WHAT THE EXERCISE ASKS ->
Every line in the entries that holds the word "Timeline" counts toward the answer, which should be a single number.
MATERIAL FOR THIS TASK: Begin
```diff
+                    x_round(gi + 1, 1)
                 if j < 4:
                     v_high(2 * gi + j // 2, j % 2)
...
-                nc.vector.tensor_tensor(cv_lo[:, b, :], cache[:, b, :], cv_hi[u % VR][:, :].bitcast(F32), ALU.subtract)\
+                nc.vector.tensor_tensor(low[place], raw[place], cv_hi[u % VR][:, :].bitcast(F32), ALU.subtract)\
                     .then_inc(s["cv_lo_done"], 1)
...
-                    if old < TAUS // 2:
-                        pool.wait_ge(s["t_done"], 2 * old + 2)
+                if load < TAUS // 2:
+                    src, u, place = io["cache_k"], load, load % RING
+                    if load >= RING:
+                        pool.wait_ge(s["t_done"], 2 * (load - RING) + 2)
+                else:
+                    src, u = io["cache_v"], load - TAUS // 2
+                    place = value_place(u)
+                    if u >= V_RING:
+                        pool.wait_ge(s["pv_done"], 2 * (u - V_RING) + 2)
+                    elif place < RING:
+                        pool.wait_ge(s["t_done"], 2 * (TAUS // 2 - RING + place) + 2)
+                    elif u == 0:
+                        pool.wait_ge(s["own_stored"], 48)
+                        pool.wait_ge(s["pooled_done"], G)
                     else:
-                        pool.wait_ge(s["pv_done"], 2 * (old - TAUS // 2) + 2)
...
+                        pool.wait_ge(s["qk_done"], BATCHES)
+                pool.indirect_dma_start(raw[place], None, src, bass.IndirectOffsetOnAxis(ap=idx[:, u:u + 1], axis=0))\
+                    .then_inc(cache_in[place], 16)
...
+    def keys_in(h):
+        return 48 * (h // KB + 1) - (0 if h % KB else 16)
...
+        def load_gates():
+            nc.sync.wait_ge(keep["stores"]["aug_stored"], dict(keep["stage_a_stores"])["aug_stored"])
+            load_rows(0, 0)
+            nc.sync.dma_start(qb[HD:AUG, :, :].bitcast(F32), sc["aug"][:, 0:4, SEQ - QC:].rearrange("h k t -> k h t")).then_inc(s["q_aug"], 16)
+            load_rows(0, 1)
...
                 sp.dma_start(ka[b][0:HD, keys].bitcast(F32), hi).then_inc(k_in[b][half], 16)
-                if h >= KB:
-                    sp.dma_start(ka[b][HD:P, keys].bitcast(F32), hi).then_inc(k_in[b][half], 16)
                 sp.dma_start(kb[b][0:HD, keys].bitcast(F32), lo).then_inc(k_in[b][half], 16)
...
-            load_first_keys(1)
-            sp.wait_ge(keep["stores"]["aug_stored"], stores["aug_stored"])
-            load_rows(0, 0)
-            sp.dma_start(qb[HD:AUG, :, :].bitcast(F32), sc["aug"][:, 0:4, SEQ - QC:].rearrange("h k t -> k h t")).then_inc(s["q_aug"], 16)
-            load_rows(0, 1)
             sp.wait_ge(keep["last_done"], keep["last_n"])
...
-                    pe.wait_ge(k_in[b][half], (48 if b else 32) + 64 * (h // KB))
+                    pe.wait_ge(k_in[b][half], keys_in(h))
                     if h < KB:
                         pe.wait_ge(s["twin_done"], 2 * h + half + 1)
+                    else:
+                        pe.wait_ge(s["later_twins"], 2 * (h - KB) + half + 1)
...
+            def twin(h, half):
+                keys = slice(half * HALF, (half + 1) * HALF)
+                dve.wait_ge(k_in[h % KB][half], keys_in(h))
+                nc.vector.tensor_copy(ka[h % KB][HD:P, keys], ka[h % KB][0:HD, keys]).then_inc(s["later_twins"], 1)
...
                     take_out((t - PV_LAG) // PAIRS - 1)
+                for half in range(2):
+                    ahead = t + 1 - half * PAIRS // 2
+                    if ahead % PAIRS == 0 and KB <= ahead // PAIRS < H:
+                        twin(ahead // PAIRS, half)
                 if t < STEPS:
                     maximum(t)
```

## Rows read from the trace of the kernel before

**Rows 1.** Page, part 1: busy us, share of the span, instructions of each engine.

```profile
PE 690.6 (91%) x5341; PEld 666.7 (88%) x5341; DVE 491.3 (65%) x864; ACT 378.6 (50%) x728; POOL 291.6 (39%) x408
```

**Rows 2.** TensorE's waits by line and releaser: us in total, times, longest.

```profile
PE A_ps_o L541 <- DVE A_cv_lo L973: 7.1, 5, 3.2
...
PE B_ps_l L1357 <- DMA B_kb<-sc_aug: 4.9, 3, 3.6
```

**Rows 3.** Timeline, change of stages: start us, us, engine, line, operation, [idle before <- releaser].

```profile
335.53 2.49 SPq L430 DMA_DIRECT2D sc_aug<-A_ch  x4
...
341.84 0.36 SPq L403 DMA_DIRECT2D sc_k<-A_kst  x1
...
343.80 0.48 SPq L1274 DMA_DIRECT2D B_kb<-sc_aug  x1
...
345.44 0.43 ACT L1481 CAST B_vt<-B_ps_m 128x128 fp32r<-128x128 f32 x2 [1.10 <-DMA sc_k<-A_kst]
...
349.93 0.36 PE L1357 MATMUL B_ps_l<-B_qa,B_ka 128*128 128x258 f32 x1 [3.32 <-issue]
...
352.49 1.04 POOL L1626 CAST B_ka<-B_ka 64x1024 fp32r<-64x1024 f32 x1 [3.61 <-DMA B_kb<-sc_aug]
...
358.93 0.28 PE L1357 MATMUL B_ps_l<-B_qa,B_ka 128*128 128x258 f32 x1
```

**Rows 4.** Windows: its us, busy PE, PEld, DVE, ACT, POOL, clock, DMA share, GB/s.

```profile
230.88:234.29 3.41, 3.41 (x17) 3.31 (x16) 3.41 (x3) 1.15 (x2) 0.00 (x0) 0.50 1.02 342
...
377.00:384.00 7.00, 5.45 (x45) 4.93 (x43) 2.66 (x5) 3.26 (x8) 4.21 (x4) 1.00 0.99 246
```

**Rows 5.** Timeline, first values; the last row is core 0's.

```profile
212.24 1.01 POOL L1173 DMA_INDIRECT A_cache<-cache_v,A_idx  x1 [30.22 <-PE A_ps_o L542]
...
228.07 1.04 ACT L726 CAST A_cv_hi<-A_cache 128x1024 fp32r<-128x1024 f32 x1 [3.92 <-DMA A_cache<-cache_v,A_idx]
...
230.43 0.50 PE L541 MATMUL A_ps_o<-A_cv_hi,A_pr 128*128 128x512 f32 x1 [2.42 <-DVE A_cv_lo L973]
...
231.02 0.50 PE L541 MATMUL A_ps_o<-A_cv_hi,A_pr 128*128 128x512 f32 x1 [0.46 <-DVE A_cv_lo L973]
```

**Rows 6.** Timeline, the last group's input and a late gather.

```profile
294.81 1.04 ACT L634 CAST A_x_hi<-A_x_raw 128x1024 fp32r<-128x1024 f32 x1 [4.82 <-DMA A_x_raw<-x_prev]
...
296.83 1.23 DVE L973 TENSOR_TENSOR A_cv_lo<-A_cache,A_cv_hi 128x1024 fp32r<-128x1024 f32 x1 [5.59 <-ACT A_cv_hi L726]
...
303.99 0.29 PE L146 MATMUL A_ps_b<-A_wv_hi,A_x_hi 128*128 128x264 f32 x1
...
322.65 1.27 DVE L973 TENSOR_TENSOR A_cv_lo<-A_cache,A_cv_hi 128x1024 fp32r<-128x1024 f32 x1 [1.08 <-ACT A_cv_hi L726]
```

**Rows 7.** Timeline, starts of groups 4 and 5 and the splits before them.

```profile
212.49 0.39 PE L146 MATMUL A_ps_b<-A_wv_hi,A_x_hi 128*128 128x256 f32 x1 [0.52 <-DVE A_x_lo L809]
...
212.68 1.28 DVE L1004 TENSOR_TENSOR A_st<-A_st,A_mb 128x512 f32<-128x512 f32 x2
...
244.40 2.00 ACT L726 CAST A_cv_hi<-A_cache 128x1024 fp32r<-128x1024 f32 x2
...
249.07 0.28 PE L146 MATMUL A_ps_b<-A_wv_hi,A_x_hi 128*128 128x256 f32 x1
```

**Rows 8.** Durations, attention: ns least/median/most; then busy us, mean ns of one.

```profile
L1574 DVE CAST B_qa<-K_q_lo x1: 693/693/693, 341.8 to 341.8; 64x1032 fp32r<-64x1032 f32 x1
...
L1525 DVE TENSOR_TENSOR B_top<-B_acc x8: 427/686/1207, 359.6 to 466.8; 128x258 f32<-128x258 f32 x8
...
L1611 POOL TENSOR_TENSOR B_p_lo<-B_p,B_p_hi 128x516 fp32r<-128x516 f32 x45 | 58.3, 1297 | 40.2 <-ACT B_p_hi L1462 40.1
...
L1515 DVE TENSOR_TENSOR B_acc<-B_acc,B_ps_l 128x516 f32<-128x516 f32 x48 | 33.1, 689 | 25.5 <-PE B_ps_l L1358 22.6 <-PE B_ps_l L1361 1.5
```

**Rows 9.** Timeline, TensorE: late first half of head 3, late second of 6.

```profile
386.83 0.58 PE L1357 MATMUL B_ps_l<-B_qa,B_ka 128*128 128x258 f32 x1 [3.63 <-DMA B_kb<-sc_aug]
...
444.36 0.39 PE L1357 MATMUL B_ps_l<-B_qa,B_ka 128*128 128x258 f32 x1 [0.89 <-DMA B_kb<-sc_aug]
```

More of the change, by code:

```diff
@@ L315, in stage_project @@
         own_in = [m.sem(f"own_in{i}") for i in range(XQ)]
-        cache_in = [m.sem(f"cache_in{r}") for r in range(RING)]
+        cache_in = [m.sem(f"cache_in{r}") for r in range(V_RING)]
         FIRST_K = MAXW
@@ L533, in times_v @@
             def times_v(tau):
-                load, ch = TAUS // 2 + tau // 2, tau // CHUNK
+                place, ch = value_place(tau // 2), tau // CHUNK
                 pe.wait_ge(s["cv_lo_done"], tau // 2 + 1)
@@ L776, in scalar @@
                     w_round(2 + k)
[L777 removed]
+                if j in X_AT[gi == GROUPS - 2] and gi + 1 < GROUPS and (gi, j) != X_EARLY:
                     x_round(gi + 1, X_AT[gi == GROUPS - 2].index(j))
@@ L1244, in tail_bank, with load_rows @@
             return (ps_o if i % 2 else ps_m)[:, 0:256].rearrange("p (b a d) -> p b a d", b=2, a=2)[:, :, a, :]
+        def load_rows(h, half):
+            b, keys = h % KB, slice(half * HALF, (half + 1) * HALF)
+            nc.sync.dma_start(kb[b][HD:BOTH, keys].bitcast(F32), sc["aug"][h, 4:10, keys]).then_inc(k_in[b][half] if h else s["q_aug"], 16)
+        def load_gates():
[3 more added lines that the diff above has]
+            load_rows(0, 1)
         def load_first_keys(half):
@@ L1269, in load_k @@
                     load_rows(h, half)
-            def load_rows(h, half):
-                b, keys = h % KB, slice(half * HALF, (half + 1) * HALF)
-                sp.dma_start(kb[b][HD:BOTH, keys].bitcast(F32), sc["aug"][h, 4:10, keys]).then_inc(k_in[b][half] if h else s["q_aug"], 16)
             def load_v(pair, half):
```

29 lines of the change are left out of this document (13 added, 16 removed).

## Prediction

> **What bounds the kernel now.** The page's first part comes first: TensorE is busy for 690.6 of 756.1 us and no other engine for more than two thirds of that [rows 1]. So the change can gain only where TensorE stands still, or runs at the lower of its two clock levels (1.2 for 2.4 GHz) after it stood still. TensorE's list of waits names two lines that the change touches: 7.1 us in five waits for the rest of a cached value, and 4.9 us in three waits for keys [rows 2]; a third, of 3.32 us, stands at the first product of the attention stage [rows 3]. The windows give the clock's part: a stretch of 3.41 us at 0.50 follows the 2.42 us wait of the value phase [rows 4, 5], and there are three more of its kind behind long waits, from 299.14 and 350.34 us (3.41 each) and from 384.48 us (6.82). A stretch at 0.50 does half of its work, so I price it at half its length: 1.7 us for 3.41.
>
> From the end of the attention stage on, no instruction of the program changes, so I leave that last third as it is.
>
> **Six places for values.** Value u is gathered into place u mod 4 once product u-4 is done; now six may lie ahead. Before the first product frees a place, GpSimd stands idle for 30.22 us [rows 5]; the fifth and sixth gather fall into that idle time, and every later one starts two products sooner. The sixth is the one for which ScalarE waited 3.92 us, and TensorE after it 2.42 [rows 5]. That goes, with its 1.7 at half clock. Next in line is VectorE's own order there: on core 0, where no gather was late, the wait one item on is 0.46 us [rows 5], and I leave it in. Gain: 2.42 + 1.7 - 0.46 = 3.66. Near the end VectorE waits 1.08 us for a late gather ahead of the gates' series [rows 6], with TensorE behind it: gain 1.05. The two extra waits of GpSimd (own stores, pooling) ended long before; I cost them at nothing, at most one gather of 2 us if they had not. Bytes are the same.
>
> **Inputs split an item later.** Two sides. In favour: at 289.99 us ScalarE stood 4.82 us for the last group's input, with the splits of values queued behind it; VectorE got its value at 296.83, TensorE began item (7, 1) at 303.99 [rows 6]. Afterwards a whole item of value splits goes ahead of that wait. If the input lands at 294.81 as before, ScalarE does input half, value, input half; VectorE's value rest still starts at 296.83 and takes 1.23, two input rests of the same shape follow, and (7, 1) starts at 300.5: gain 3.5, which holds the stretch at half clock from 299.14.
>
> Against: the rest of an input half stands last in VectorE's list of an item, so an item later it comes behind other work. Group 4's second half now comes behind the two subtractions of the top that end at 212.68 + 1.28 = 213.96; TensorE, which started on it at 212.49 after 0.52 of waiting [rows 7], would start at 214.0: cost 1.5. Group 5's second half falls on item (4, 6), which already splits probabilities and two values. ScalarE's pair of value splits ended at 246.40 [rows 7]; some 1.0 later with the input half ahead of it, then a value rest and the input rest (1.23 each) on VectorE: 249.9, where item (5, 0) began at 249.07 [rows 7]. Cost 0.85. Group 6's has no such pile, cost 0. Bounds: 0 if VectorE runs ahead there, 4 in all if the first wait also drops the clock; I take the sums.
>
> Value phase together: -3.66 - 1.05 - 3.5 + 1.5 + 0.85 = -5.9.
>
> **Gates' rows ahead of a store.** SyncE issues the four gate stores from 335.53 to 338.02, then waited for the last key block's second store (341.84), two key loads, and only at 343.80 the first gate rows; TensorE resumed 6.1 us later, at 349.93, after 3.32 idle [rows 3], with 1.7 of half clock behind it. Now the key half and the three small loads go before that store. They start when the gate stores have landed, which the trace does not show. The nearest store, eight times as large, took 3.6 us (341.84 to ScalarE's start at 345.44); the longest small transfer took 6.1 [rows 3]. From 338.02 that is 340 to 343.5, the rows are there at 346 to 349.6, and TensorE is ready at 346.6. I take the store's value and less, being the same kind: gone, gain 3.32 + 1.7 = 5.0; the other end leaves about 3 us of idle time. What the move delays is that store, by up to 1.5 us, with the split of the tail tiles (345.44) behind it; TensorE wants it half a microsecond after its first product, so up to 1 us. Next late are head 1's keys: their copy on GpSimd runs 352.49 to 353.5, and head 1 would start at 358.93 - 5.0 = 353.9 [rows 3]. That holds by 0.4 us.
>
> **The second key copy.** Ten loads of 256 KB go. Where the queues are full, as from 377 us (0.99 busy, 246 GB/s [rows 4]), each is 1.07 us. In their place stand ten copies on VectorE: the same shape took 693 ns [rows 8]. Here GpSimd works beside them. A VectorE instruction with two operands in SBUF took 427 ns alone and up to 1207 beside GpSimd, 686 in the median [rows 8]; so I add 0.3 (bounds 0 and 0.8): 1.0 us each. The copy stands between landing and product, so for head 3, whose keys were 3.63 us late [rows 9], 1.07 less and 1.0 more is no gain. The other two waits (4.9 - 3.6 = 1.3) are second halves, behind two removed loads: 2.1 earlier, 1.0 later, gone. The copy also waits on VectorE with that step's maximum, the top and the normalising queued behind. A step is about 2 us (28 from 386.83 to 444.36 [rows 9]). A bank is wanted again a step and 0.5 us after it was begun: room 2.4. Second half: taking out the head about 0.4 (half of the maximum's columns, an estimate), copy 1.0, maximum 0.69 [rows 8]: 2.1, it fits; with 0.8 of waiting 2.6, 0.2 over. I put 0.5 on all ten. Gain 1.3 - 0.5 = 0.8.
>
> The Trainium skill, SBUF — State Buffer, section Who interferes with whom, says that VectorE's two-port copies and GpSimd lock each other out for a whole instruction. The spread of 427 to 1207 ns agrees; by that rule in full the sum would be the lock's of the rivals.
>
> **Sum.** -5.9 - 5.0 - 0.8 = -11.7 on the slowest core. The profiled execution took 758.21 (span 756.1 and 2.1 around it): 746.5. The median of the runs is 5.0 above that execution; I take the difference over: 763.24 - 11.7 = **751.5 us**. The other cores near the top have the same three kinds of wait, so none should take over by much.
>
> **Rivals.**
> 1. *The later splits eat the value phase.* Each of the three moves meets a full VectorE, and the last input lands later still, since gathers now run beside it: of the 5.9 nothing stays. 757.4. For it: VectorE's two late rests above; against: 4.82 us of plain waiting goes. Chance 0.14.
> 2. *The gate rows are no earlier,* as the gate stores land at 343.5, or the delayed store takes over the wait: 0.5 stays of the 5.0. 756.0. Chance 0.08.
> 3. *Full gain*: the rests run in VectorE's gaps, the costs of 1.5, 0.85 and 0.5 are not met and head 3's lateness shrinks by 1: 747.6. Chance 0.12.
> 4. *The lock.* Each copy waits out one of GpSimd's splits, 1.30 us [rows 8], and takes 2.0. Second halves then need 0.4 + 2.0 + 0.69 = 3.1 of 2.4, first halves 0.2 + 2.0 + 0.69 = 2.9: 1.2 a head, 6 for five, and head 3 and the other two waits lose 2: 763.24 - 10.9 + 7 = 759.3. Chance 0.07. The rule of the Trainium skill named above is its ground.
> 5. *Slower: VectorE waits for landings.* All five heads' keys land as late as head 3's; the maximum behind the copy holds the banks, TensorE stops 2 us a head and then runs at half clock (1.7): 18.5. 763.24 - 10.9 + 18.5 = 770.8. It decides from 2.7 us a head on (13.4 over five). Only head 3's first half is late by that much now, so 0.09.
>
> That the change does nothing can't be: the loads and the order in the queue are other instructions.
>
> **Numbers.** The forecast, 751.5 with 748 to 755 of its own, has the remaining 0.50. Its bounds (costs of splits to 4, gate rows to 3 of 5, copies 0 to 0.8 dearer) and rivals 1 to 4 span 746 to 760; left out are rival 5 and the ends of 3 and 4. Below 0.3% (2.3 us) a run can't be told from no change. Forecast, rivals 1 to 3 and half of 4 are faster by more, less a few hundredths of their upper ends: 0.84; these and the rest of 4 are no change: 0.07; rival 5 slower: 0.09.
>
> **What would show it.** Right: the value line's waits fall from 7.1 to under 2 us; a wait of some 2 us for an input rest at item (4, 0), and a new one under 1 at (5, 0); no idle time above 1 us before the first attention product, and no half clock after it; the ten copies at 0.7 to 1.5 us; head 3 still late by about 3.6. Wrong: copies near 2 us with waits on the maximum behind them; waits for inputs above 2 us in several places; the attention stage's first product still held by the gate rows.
MATERIAL FOR THIS TASK: End
EXERCISE OUTPUT ->
5